(Dataset entries)
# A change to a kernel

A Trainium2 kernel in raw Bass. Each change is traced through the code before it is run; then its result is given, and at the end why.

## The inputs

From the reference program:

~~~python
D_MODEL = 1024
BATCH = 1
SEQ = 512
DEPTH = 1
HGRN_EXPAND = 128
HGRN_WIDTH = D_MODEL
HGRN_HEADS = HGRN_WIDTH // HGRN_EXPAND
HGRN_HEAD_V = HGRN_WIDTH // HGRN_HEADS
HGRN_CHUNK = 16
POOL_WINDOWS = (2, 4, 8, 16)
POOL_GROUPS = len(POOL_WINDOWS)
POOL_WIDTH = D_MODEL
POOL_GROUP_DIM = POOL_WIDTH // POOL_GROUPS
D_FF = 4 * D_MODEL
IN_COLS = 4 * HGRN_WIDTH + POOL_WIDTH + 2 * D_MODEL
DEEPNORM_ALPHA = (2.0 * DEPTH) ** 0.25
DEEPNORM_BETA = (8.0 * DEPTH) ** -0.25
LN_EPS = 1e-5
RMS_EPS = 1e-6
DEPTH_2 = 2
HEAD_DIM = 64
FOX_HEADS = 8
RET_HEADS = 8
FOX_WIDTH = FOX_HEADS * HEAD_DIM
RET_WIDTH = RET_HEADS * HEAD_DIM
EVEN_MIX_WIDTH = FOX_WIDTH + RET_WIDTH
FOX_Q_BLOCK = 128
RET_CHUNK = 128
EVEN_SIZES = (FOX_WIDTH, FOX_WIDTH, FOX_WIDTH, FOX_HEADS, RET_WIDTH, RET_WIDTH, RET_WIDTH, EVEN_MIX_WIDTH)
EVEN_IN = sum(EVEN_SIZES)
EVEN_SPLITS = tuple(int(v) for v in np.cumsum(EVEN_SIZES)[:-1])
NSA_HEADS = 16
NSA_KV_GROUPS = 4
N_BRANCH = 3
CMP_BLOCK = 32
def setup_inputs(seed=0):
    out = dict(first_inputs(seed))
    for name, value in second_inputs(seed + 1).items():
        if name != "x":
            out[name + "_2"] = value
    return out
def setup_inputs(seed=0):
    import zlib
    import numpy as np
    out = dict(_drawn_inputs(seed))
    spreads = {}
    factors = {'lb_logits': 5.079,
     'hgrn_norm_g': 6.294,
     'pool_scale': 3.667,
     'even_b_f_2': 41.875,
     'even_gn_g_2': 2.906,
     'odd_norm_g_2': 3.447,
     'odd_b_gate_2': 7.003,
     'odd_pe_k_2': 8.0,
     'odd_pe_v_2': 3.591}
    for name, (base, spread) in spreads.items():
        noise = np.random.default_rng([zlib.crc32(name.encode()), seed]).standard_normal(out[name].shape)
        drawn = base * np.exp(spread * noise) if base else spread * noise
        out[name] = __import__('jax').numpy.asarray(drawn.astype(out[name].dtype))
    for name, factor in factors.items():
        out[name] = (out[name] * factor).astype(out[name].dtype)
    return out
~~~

---

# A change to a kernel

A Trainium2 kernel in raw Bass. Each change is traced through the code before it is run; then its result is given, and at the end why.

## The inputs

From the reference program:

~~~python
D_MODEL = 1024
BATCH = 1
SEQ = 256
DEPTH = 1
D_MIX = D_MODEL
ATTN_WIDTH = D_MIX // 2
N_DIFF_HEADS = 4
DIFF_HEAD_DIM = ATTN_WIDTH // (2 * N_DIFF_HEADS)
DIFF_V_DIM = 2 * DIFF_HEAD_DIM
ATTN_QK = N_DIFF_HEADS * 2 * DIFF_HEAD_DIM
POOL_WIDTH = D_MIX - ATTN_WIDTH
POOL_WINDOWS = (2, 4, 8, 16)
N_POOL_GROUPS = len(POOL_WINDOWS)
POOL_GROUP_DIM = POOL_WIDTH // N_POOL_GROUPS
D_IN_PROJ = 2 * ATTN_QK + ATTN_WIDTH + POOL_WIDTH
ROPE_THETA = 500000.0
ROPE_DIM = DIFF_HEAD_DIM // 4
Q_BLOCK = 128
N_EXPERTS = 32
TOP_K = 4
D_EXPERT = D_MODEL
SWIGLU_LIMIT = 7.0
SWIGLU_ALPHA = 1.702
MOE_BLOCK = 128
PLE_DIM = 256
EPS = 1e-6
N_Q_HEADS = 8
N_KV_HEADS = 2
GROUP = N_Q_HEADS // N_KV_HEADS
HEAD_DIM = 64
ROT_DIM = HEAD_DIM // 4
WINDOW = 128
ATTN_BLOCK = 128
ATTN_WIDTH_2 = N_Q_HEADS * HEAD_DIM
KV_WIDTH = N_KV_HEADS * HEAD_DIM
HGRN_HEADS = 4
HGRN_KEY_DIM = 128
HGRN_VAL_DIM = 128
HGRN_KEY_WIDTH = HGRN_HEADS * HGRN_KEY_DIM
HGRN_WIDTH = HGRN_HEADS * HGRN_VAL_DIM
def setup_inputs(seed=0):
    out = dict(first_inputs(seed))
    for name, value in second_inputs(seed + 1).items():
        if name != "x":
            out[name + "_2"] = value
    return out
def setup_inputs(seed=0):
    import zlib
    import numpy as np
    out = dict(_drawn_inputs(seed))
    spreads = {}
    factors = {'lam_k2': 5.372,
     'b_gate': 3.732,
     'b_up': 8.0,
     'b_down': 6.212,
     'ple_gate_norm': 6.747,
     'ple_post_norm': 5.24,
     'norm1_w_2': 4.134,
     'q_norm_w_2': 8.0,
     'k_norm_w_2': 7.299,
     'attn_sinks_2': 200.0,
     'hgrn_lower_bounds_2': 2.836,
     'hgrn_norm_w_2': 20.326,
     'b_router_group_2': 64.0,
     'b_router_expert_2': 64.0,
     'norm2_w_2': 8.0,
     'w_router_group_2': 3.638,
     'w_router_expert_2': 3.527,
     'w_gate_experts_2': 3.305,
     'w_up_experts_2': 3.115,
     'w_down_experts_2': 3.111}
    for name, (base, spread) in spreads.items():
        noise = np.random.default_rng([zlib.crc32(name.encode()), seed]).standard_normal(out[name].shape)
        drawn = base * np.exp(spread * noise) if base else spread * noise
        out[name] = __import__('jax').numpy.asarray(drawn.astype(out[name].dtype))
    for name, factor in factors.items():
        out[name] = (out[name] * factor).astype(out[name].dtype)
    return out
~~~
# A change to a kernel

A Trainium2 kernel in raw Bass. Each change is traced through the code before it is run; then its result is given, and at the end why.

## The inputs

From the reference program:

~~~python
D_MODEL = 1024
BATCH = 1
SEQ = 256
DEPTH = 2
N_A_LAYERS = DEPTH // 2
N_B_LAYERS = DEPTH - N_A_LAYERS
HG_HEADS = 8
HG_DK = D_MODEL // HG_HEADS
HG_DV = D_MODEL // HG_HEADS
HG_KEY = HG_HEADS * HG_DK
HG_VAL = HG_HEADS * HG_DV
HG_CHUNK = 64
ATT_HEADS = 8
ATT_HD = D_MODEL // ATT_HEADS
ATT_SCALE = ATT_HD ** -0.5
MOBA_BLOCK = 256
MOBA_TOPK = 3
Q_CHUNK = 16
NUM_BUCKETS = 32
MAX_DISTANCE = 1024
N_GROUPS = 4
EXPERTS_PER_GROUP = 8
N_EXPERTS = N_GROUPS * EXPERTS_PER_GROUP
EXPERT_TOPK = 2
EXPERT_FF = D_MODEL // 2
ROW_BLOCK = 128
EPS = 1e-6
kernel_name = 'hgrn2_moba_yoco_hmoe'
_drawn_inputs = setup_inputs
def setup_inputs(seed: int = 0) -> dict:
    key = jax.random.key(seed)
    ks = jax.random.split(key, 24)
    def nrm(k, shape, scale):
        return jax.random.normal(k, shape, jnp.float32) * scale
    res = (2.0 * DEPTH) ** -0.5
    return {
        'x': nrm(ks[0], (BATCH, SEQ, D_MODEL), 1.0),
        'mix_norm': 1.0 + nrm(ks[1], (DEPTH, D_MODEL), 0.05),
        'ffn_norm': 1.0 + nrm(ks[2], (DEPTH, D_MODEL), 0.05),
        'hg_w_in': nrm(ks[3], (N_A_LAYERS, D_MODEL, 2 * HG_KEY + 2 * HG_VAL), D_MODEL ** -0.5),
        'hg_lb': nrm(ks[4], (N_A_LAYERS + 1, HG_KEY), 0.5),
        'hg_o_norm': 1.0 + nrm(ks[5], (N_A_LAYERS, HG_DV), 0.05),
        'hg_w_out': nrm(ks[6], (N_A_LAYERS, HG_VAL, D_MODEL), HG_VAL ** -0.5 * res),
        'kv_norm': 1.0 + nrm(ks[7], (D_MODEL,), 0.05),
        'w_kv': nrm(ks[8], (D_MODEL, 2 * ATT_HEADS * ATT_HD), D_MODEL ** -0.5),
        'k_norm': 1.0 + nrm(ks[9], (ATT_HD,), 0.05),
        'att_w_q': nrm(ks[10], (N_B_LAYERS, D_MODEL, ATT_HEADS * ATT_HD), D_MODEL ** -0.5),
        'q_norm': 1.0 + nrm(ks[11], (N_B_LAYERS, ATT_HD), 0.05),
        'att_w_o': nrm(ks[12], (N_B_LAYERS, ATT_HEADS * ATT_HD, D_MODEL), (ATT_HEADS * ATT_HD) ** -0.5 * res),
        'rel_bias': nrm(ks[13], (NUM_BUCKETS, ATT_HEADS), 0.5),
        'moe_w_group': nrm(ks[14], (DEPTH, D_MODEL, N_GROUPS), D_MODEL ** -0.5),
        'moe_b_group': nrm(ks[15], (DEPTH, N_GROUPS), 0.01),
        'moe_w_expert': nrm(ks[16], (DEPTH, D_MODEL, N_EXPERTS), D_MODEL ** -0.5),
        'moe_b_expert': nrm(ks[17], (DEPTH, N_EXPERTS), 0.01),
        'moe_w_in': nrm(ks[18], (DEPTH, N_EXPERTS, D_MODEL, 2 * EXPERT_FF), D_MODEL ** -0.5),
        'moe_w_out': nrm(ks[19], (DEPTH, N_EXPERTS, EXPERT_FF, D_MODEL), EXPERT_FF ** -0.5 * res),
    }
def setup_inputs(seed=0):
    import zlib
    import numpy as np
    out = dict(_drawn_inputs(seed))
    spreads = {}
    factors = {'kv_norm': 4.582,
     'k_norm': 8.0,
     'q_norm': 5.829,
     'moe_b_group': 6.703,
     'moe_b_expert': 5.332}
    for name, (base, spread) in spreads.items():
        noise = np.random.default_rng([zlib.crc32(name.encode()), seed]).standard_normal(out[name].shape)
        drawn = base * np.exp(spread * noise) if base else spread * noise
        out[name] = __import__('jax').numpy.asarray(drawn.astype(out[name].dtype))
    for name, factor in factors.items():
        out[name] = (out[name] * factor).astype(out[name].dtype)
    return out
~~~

---

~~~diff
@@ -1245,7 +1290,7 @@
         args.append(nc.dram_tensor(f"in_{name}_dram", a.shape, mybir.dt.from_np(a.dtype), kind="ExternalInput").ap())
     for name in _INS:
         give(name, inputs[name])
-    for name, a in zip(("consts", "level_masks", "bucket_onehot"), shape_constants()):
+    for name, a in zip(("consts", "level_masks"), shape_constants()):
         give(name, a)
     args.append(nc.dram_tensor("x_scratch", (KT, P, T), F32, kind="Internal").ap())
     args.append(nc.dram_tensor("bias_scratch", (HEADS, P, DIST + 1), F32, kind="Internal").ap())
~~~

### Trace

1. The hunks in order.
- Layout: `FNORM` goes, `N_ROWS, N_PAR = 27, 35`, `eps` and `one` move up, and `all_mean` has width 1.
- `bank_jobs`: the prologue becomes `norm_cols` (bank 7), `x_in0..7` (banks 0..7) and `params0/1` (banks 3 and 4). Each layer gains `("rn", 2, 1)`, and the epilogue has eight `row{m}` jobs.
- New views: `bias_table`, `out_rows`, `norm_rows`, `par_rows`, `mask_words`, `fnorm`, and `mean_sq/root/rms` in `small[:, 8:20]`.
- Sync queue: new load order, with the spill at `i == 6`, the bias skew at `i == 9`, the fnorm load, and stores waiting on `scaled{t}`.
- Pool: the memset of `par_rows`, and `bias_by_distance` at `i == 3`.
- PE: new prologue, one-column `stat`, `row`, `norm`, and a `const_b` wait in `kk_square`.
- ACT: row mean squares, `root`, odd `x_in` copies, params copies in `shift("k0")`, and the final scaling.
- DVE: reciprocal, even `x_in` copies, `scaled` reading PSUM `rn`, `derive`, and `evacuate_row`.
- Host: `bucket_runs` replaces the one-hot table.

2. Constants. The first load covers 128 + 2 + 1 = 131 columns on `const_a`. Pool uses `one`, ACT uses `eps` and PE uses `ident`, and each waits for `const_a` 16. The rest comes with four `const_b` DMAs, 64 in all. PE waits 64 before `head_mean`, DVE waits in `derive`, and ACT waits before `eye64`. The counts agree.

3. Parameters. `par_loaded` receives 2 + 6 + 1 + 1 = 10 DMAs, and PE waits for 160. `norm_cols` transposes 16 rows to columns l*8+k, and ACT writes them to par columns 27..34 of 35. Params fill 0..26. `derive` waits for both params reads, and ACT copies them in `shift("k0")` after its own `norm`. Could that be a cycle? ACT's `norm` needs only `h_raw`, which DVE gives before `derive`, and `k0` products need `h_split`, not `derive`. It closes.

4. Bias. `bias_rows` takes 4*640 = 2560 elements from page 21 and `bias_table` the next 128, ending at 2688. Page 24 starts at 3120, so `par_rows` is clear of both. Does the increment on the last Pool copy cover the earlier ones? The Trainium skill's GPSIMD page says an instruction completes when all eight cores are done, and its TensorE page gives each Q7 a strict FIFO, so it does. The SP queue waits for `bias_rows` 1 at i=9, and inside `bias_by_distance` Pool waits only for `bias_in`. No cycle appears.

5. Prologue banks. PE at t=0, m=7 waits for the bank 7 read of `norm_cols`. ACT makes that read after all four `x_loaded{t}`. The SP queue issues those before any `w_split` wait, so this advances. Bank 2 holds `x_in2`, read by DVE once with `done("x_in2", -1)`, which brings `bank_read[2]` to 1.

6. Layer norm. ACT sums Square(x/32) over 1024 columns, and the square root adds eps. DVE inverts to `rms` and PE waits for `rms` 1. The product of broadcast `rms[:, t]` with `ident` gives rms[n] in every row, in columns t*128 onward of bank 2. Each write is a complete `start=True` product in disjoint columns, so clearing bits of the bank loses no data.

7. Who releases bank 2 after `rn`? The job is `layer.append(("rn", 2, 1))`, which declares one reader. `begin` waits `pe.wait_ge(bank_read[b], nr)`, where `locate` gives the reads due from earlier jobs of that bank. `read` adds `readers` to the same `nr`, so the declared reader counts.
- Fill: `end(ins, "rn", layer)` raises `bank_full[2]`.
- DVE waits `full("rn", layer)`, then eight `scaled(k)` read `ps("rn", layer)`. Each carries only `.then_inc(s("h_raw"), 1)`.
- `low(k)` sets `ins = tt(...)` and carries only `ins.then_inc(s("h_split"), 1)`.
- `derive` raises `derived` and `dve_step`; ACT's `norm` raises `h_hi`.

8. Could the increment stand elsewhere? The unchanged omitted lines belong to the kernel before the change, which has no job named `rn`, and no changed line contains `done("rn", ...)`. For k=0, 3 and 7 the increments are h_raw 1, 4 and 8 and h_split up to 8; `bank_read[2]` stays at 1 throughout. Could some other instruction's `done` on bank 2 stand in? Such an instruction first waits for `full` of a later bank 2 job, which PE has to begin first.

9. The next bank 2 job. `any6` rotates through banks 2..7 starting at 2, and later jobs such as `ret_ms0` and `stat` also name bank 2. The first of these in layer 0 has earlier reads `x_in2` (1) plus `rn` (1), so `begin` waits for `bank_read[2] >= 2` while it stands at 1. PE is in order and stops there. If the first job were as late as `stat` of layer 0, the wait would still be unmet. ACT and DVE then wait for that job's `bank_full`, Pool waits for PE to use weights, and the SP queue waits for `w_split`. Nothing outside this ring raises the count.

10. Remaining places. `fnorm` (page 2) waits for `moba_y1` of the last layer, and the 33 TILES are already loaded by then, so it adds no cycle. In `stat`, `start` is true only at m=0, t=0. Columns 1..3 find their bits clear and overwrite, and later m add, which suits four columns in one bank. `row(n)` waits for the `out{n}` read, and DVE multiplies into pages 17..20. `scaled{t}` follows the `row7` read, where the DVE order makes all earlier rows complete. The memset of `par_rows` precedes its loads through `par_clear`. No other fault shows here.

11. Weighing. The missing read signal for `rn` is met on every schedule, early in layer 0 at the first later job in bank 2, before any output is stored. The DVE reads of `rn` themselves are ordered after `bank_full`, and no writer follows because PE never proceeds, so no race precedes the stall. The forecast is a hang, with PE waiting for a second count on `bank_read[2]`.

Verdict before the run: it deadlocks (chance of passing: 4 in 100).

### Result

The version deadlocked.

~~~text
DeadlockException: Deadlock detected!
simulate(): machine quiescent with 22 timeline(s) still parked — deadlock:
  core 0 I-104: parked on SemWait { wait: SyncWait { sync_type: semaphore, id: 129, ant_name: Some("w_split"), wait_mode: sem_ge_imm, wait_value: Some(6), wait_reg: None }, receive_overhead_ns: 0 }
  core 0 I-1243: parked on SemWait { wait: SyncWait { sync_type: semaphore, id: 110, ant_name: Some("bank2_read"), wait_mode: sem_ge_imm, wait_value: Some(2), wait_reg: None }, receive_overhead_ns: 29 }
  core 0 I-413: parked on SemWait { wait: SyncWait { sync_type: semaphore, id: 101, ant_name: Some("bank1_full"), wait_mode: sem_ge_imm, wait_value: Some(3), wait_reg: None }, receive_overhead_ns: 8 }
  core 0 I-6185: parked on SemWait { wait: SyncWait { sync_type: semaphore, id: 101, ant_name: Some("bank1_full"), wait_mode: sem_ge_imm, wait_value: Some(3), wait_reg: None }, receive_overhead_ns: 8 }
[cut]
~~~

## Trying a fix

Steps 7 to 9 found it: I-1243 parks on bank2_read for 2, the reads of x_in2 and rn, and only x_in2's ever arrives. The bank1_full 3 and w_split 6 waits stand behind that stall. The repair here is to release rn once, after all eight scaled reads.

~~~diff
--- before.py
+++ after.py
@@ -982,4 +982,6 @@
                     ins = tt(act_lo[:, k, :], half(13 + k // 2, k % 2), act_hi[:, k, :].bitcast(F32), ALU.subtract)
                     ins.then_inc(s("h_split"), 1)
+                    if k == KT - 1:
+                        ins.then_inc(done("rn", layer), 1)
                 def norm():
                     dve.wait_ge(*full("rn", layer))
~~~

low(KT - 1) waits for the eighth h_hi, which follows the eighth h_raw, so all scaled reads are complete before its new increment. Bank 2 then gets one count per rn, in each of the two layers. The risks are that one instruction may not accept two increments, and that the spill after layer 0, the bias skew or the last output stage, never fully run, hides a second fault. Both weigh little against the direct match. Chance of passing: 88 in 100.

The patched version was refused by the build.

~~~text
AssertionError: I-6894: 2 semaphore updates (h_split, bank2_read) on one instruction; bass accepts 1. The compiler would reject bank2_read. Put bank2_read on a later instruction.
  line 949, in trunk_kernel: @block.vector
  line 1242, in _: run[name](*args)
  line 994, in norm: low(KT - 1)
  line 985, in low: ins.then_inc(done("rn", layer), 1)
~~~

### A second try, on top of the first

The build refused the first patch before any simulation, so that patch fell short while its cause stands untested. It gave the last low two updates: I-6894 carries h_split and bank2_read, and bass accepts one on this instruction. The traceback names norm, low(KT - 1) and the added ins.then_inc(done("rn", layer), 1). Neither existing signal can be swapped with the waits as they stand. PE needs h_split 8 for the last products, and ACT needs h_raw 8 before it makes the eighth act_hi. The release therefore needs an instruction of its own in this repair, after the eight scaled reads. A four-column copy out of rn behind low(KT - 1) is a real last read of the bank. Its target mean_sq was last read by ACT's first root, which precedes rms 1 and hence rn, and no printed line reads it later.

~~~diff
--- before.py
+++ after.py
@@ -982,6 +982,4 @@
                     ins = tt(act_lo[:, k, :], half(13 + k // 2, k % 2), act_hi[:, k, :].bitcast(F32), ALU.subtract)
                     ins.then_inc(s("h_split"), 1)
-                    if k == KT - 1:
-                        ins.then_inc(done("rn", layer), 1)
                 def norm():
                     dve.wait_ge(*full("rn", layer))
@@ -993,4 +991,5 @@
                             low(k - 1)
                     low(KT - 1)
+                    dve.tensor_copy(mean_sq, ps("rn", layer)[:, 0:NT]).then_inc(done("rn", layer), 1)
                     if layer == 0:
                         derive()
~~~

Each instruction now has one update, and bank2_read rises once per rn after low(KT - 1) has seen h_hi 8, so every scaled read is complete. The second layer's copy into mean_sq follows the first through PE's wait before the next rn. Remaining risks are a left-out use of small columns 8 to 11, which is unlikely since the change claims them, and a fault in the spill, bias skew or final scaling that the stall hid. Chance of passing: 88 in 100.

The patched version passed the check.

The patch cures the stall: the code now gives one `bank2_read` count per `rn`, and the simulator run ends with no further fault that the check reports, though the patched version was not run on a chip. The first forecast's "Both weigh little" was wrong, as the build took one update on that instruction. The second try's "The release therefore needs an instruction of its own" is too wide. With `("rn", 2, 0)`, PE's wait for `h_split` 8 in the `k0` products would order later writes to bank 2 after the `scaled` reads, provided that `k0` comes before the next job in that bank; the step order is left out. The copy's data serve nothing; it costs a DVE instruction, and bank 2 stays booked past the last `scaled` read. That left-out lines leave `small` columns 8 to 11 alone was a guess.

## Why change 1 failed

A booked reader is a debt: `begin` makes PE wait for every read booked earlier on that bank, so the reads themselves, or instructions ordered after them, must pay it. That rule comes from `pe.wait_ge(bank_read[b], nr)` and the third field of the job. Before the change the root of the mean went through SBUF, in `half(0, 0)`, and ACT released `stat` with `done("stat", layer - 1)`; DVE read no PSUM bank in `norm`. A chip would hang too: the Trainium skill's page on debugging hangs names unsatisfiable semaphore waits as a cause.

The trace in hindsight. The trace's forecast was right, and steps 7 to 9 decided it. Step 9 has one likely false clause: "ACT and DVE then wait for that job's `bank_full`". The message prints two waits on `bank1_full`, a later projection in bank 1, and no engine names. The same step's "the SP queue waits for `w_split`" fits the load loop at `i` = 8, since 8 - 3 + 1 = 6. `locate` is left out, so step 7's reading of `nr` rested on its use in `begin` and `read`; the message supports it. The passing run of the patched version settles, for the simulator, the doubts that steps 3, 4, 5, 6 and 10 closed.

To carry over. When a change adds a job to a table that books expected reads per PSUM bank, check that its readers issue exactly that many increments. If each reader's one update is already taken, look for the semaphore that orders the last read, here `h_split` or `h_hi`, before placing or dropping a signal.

▶ [Work to complete]:
Retype the entries above exactly, but only from the line containing "- ACT: row mean" through the line containing "the one-hot table.", both included.

▶ [Task answer]:
- ACT: row mean squares, `root`, odd `x_in` copies, params copies in `shift("k0")`, and the final scaling.
- DVE: reciprocal, even `x_in` copies, `scaled` reading PSUM `rn`, `derive`, and `evacuate_row`.
- Host: `bucket_runs` replaces the one-hot table.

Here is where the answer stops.